## PROBLEM
Would you set down every entry shown below, precisely as written?

* * * * * * * * *

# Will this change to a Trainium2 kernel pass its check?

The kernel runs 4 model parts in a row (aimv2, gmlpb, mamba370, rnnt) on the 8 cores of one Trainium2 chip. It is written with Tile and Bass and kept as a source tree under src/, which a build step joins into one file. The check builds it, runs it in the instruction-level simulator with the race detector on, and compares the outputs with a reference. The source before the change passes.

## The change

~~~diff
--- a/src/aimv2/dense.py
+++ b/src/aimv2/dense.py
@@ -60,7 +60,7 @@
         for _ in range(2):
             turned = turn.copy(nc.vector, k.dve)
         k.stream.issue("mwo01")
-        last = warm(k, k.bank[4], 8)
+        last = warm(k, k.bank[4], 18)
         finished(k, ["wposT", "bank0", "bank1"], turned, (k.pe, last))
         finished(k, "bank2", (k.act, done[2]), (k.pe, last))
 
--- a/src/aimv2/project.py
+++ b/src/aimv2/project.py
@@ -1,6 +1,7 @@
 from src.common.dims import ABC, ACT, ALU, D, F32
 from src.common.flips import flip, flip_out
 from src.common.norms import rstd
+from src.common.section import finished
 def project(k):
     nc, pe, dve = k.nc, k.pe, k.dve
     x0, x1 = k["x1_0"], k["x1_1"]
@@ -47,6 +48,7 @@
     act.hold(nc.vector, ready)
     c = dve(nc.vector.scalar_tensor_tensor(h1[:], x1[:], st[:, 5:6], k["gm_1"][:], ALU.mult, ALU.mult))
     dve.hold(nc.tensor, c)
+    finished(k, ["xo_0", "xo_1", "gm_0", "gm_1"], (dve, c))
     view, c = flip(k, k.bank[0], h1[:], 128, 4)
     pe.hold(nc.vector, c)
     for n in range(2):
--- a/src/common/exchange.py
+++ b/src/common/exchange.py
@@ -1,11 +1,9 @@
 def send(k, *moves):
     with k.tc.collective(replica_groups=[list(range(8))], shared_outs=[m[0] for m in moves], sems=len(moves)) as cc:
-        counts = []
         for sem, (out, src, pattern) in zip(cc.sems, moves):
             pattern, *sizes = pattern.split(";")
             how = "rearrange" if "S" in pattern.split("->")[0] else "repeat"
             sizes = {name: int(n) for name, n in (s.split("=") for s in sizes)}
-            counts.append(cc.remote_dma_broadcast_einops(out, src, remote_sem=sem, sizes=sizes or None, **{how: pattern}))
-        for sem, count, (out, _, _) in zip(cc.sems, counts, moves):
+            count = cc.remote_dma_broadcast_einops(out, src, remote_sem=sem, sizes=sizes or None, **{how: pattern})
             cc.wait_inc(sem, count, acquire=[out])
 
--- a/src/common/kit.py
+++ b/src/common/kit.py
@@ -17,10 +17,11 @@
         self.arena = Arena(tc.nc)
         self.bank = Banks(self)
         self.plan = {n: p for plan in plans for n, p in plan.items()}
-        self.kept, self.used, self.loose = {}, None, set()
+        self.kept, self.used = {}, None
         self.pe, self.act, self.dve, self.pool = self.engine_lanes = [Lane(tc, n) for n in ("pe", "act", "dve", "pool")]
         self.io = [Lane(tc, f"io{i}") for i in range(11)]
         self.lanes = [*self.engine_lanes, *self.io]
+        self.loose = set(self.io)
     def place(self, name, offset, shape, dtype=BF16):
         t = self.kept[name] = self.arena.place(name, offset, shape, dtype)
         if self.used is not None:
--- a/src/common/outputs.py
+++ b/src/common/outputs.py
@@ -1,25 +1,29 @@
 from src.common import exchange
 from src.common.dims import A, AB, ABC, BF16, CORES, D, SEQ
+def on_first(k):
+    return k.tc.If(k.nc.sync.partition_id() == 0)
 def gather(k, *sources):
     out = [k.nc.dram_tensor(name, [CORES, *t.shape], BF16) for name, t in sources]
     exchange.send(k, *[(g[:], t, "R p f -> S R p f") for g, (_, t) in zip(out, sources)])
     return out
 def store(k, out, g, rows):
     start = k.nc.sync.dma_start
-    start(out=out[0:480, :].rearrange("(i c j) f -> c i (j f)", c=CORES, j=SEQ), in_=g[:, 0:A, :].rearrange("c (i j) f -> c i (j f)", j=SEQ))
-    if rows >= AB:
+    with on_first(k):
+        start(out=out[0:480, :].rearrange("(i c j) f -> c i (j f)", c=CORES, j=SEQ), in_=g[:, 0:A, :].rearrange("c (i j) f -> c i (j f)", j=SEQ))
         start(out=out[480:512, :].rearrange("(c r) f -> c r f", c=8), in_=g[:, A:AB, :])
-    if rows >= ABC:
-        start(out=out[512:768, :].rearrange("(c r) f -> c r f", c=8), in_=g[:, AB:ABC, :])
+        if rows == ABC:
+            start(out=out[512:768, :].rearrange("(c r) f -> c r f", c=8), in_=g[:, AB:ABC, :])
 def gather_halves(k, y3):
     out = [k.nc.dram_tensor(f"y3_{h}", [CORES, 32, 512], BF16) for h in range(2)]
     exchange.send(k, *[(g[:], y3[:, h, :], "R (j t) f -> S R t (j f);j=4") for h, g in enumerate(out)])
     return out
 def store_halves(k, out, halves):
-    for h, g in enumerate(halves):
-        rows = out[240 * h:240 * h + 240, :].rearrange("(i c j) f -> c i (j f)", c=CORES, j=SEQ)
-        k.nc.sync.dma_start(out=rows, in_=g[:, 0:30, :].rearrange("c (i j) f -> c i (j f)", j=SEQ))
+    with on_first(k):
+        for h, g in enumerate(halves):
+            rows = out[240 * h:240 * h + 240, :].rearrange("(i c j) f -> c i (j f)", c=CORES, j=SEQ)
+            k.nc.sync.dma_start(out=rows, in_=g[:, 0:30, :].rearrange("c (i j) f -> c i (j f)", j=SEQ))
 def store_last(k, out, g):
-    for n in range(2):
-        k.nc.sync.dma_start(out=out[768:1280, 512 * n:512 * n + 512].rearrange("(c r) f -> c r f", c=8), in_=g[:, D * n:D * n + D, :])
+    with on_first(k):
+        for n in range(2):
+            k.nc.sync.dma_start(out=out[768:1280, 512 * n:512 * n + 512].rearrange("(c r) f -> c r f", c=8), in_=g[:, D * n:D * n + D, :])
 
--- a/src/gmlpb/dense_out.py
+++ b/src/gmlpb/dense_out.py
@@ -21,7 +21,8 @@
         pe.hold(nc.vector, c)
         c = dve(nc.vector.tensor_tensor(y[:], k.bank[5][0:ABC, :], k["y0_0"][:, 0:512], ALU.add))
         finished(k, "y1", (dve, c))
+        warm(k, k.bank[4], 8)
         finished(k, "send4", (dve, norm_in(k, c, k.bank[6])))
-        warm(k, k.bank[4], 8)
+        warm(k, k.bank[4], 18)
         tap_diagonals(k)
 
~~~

* * * * * * * * *

## RESPONSE TO THIS EXERCISE
# Will this change to a Trainium2 kernel pass its check?

The kernel runs 4 model parts in a row (aimv2, gmlpb, mamba370, rnnt) on the 8 cores of one Trainium2 chip. It is written with Tile and Bass and kept as a source tree under src/, which a build step joins into one file. The check builds it, runs it in the instruction-level simulator with the race detector on, and compares the outputs with a reference. The source before the change passes.

## The change

~~~diff
--- a/src/aimv2/dense.py
+++ b/src/aimv2/dense.py
@@ -60,7 +60,7 @@
         for _ in range(2):
             turned = turn.copy(nc.vector, k.dve)
         k.stream.issue("mwo01")
-        last = warm(k, k.bank[4], 8)
+        last = warm(k, k.bank[4], 18)
         finished(k, ["wposT", "bank0", "bank1"], turned, (k.pe, last))
         finished(k, "bank2", (k.act, done[2]), (k.pe, last))
 
--- a/src/aimv2/project.py
+++ b/src/aimv2/project.py
@@ -1,6 +1,7 @@
 from src.common.dims import ABC, ACT, ALU, D, F32
 from src.common.flips import flip, flip_out
 from src.common.norms import rstd
+from src.common.section import finished
 def project(k):
     nc, pe, dve = k.nc, k.pe, k.dve
     x0, x1 = k["x1_0"], k["x1_1"]
@@ -47,6 +48,7 @@
     act.hold(nc.vector, ready)
     c = dve(nc.vector.scalar_tensor_tensor(h1[:], x1[:], st[:, 5:6], k["gm_1"][:], ALU.mult, ALU.mult))
     dve.hold(nc.tensor, c)
+    finished(k, ["xo_0", "xo_1", "gm_0", "gm_1"], (dve, c))
     view, c = flip(k, k.bank[0], h1[:], 128, 4)
     pe.hold(nc.vector, c)
     for n in range(2):
--- a/src/common/exchange.py
+++ b/src/common/exchange.py
@@ -1,11 +1,9 @@
 def send(k, *moves):
     with k.tc.collective(replica_groups=[list(range(8))], shared_outs=[m[0] for m in moves], sems=len(moves)) as cc:
-        counts = []
         for sem, (out, src, pattern) in zip(cc.sems, moves):
             pattern, *sizes = pattern.split(";")
             how = "rearrange" if "S" in pattern.split("->")[0] else "repeat"
             sizes = {name: int(n) for name, n in (s.split("=") for s in sizes)}
-            counts.append(cc.remote_dma_broadcast_einops(out, src, remote_sem=sem, sizes=sizes or None, **{how: pattern}))
-        for sem, count, (out, _, _) in zip(cc.sems, counts, moves):
+            count = cc.remote_dma_broadcast_einops(out, src, remote_sem=sem, sizes=sizes or None, **{how: pattern})
             cc.wait_inc(sem, count, acquire=[out])
 
--- a/src/common/kit.py
+++ b/src/common/kit.py
@@ -17,10 +17,11 @@
         self.arena = Arena(tc.nc)
         self.bank = Banks(self)
         self.plan = {n: p for plan in plans for n, p in plan.items()}
-        self.kept, self.used, self.loose = {}, None, set()
+        self.kept, self.used = {}, None
         self.pe, self.act, self.dve, self.pool = self.engine_lanes = [Lane(tc, n) for n in ("pe", "act", "dve", "pool")]
         self.io = [Lane(tc, f"io{i}") for i in range(11)]
         self.lanes = [*self.engine_lanes, *self.io]
+        self.loose = set(self.io)
     def place(self, name, offset, shape, dtype=BF16):
         t = self.kept[name] = self.arena.place(name, offset, shape, dtype)
         if self.used is not None:
--- a/src/common/outputs.py
+++ b/src/common/outputs.py
@@ -1,25 +1,29 @@
 from src.common import exchange
 from src.common.dims import A, AB, ABC, BF16, CORES, D, SEQ
+def on_first(k):
+    return k.tc.If(k.nc.sync.partition_id() == 0)
 def gather(k, *sources):
     out = [k.nc.dram_tensor(name, [CORES, *t.shape], BF16) for name, t in sources]
     exchange.send(k, *[(g[:], t, "R p f -> S R p f") for g, (_, t) in zip(out, sources)])
     return out
 def store(k, out, g, rows):
     start = k.nc.sync.dma_start
-    start(out=out[0:480, :].rearrange("(i c j) f -> c i (j f)", c=CORES, j=SEQ), in_=g[:, 0:A, :].rearrange("c (i j) f -> c i (j f)", j=SEQ))
-    if rows >= AB:
+    with on_first(k):
+        start(out=out[0:480, :].rearrange("(i c j) f -> c i (j f)", c=CORES, j=SEQ), in_=g[:, 0:A, :].rearrange("c (i j) f -> c i (j f)", j=SEQ))
         start(out=out[480:512, :].rearrange("(c r) f -> c r f", c=8), in_=g[:, A:AB, :])
-    if rows >= ABC:
-        start(out=out[512:768, :].rearrange("(c r) f -> c r f", c=8), in_=g[:, AB:ABC, :])
+        if rows == ABC:
+            start(out=out[512:768, :].rearrange("(c r) f -> c r f", c=8), in_=g[:, AB:ABC, :])
 def gather_halves(k, y3):
     out = [k.nc.dram_tensor(f"y3_{h}", [CORES, 32, 512], BF16) for h in range(2)]
     exchange.send(k, *[(g[:], y3[:, h, :], "R (j t) f -> S R t (j f);j=4") for h, g in enumerate(out)])
     return out
 def store_halves(k, out, halves):
-    for h, g in enumerate(halves):
-        rows = out[240 * h:240 * h + 240, :].rearrange("(i c j) f -> c i (j f)", c=CORES, j=SEQ)
-        k.nc.sync.dma_start(out=rows, in_=g[:, 0:30, :].rearrange("c (i j) f -> c i (j f)", j=SEQ))
+    with on_first(k):
+        for h, g in enumerate(halves):
+            rows = out[240 * h:240 * h + 240, :].rearrange("(i c j) f -> c i (j f)", c=CORES, j=SEQ)
+            k.nc.sync.dma_start(out=rows, in_=g[:, 0:30, :].rearrange("c (i j) f -> c i (j f)", j=SEQ))
 def store_last(k, out, g):
-    for n in range(2):
-        k.nc.sync.dma_start(out=out[768:1280, 512 * n:512 * n + 512].rearrange("(c r) f -> c r f", c=8), in_=g[:, D * n:D * n + D, :])
+    with on_first(k):
+        for n in range(2):
+            k.nc.sync.dma_start(out=out[768:1280, 512 * n:512 * n + 512].rearrange("(c r) f -> c r f", c=8), in_=g[:, D * n:D * n + D, :])
 
--- a/src/gmlpb/dense_out.py
+++ b/src/gmlpb/dense_out.py
@@ -21,7 +21,8 @@
         pe.hold(nc.vector, c)
         c = dve(nc.vector.tensor_tensor(y[:], k.bank[5][0:ABC, :], k["y0_0"][:, 0:512], ALU.add))
         finished(k, "y1", (dve, c))
+        warm(k, k.bank[4], 8)
         finished(k, "send4", (dve, norm_in(k, c, k.bank[6])))
-        warm(k, k.bank[4], 8)
+        warm(k, k.bank[4], 18)
         tap_diagonals(k)
 
~~~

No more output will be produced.